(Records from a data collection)

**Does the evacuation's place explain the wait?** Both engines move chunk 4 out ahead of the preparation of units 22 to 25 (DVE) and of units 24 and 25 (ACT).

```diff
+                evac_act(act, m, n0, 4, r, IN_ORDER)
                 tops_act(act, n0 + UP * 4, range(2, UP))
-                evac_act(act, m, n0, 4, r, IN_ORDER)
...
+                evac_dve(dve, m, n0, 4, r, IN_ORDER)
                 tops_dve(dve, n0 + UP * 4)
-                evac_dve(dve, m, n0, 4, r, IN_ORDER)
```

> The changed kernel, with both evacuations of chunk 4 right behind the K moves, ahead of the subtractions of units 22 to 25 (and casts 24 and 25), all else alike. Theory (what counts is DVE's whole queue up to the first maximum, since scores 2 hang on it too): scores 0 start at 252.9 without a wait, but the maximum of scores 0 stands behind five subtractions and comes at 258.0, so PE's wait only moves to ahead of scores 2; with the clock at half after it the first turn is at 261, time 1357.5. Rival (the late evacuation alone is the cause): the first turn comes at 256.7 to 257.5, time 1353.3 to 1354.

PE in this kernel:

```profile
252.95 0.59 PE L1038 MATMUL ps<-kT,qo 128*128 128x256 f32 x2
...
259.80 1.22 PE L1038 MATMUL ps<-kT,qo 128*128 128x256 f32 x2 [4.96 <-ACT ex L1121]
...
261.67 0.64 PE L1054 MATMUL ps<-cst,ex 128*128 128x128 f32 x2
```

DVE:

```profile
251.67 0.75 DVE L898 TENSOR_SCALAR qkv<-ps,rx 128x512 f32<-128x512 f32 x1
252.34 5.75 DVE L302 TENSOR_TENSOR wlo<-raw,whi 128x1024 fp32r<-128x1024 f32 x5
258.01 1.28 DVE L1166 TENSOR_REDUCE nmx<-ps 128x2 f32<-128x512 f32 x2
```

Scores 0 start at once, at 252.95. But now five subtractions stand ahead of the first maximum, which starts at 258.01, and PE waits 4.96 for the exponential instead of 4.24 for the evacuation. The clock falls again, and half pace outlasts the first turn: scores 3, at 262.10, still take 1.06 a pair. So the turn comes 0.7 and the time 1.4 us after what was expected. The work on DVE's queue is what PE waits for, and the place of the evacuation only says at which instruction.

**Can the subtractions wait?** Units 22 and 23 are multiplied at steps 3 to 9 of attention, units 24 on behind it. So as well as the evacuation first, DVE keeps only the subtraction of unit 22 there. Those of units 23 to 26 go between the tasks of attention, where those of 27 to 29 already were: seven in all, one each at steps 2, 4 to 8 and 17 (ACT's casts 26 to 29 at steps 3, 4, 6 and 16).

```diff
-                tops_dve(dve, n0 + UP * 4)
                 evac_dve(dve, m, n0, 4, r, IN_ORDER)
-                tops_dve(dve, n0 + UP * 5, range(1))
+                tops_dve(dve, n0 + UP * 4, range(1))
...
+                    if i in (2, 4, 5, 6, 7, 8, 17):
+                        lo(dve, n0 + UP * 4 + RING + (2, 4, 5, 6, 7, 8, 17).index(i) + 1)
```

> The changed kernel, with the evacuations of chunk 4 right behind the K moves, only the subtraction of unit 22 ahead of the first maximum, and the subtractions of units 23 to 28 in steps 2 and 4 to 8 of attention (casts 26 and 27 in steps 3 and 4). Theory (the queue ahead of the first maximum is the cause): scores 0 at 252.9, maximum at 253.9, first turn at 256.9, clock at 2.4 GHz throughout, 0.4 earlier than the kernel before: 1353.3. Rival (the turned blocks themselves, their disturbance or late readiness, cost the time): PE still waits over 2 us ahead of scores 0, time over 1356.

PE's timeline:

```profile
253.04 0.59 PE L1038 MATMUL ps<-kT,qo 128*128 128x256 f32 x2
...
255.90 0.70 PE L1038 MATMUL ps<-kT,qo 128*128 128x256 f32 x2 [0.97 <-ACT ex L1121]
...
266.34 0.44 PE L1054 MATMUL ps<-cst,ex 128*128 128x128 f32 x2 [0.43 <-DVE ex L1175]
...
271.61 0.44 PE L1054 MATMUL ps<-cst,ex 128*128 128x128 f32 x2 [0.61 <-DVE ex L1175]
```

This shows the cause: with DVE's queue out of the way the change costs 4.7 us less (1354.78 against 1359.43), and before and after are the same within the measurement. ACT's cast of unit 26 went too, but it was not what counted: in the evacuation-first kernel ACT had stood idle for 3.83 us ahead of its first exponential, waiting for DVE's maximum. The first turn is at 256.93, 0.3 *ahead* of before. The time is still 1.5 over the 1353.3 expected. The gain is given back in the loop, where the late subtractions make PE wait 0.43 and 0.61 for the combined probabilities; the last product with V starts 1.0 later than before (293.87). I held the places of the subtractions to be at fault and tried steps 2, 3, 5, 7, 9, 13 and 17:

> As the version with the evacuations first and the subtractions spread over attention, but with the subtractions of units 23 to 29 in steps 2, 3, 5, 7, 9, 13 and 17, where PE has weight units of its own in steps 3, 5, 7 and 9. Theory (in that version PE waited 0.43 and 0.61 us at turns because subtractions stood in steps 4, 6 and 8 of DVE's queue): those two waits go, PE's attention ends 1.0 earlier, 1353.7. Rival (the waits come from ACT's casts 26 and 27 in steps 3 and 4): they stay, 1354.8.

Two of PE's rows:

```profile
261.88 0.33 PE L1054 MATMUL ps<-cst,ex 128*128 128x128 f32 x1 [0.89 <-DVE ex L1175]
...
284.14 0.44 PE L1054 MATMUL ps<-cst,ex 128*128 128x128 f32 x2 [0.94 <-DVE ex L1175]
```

AIM OF THE TASK:
Your task is to set down all of the entries exactly as they appear.

RESPONSE TO THE TASK:
**Does the evacuation's place explain the wait?** Both engines move chunk 4 out ahead of the preparation of units 22 to 25 (DVE) and of units 24 and 25 (ACT).

```diff
+                evac_act(act, m, n0, 4, r, IN_ORDER)
                 tops_act(act, n0 + UP * 4, range(2, UP))
-                evac_act(act, m, n0, 4, r, IN_ORDER)
...
+                evac_dve(dve, m, n0, 4, r, IN_ORDER)
                 tops_dve(dve, n0 + UP * 4)
-                evac_dve(dve, m, n0, 4, r, IN_ORDER)
```

> The changed kernel, with both evacuations of chunk 4 right behind the K moves, ahead of the subtractions of units 22 to 25 (and casts 24 and 25), all else alike. Theory (what counts is DVE's whole queue up to the first maximum, since scores 2 hang on it too): scores 0 start at 252.9 without a wait, but the maximum of scores 0 stands behind five subtractions and comes at 258.0, so PE's wait only moves to ahead of scores 2; with the clock at half after it the first turn is at 261, time 1357.5. Rival (the late evacuation alone is the cause): the first turn comes at 256.7 to 257.5, time 1353.3 to 1354.

PE in this kernel:

```profile
252.95 0.59 PE L1038 MATMUL ps<-kT,qo 128*128 128x256 f32 x2
...
259.80 1.22 PE L1038 MATMUL ps<-kT,qo 128*128 128x256 f32 x2 [4.96 <-ACT ex L1121]
...
261.67 0.64 PE L1054 MATMUL ps<-cst,ex 128*128 128x128 f32 x2
```

DVE:

```profile
251.67 0.75 DVE L898 TENSOR_SCALAR qkv<-ps,rx 128x512 f32<-128x512 f32 x1
252.34 5.75 DVE L302 TENSOR_TENSOR wlo<-raw,whi 128x1024 fp32r<-128x1024 f32 x5
258.01 1.28 DVE L1166 TENSOR_REDUCE nmx<-ps 128x2 f32<-128x512 f32 x2
```

Scores 0 start at once, at 252.95. But now five subtractions stand ahead of the first maximum, which starts at 258.01, and PE waits 4.96 for the exponential instead of 4.24 for the evacuation. The clock falls again, and half pace outlasts the first turn: scores 3, at 262.10, still take 1.06 a pair. So the turn comes 0.7 and the time 1.4 us after what was expected. The work on DVE's queue is what PE waits for, and the place of the evacuation only says at which instruction.

**Can the subtractions wait?** Units 22 and 23 are multiplied at steps 3 to 9 of attention, units 24 on behind it. So as well as the evacuation first, DVE keeps only the subtraction of unit 22 there. Those of units 23 to 26 go between the tasks of attention, where those of 27 to 29 already were: seven in all, one each at steps 2, 4 to 8 and 17 (ACT's casts 26 to 29 at steps 3, 4, 6 and 16).

```diff
-                tops_dve(dve, n0 + UP * 4)
                 evac_dve(dve, m, n0, 4, r, IN_ORDER)
-                tops_dve(dve, n0 + UP * 5, range(1))
+                tops_dve(dve, n0 + UP * 4, range(1))
...
+                    if i in (2, 4, 5, 6, 7, 8, 17):
+                        lo(dve, n0 + UP * 4 + RING + (2, 4, 5, 6, 7, 8, 17).index(i) + 1)
```

> The changed kernel, with the evacuations of chunk 4 right behind the K moves, only the subtraction of unit 22 ahead of the first maximum, and the subtractions of units 23 to 28 in steps 2 and 4 to 8 of attention (casts 26 and 27 in steps 3 and 4). Theory (the queue ahead of the first maximum is the cause): scores 0 at 252.9, maximum at 253.9, first turn at 256.9, clock at 2.4 GHz throughout, 0.4 earlier than the kernel before: 1353.3. Rival (the turned blocks themselves, their disturbance or late readiness, cost the time): PE still waits over 2 us ahead of scores 0, time over 1356.

PE's timeline:

```profile
253.04 0.59 PE L1038 MATMUL ps<-kT,qo 128*128 128x256 f32 x2
...
255.90 0.70 PE L1038 MATMUL ps<-kT,qo 128*128 128x256 f32 x2 [0.97 <-ACT ex L1121]
...
266.34 0.44 PE L1054 MATMUL ps<-cst,ex 128*128 128x128 f32 x2 [0.43 <-DVE ex L1175]
...
271.61 0.44 PE L1054 MATMUL ps<-cst,ex 128*128 128x128 f32 x2 [0.61 <-DVE ex L1175]
```

This shows the cause: with DVE's queue out of the way the change costs 4.7 us less (1354.78 against 1359.43), and before and after are the same within the measurement. ACT's cast of unit 26 went too, but it was not what counted: in the evacuation-first kernel ACT had stood idle for 3.83 us ahead of its first exponential, waiting for DVE's maximum. The first turn is at 256.93, 0.3 *ahead* of before. The time is still 1.5 over the 1353.3 expected. The gain is given back in the loop, where the late subtractions make PE wait 0.43 and 0.61 for the combined probabilities; the last product with V starts 1.0 later than before (293.87). I held the places of the subtractions to be at fault and tried steps 2, 3, 5, 7, 9, 13 and 17:

> As the version with the evacuations first and the subtractions spread over attention, but with the subtractions of units 23 to 29 in steps 2, 3, 5, 7, 9, 13 and 17, where PE has weight units of its own in steps 3, 5, 7 and 9. Theory (in that version PE waited 0.43 and 0.61 us at turns because subtractions stood in steps 4, 6 and 8 of DVE's queue): those two waits go, PE's attention ends 1.0 earlier, 1353.7. Rival (the waits come from ACT's casts 26 and 27 in steps 3 and 4): they stay, 1354.8.

Two of PE's rows:

```profile
261.88 0.33 PE L1054 MATMUL ps<-cst,ex 128*128 128x128 f32 x1 [0.89 <-DVE ex L1175]
...
284.14 0.44 PE L1054 MATMUL ps<-cst,ex 128*128 128x128 f32 x2 [0.94 <-DVE ex L1175]
```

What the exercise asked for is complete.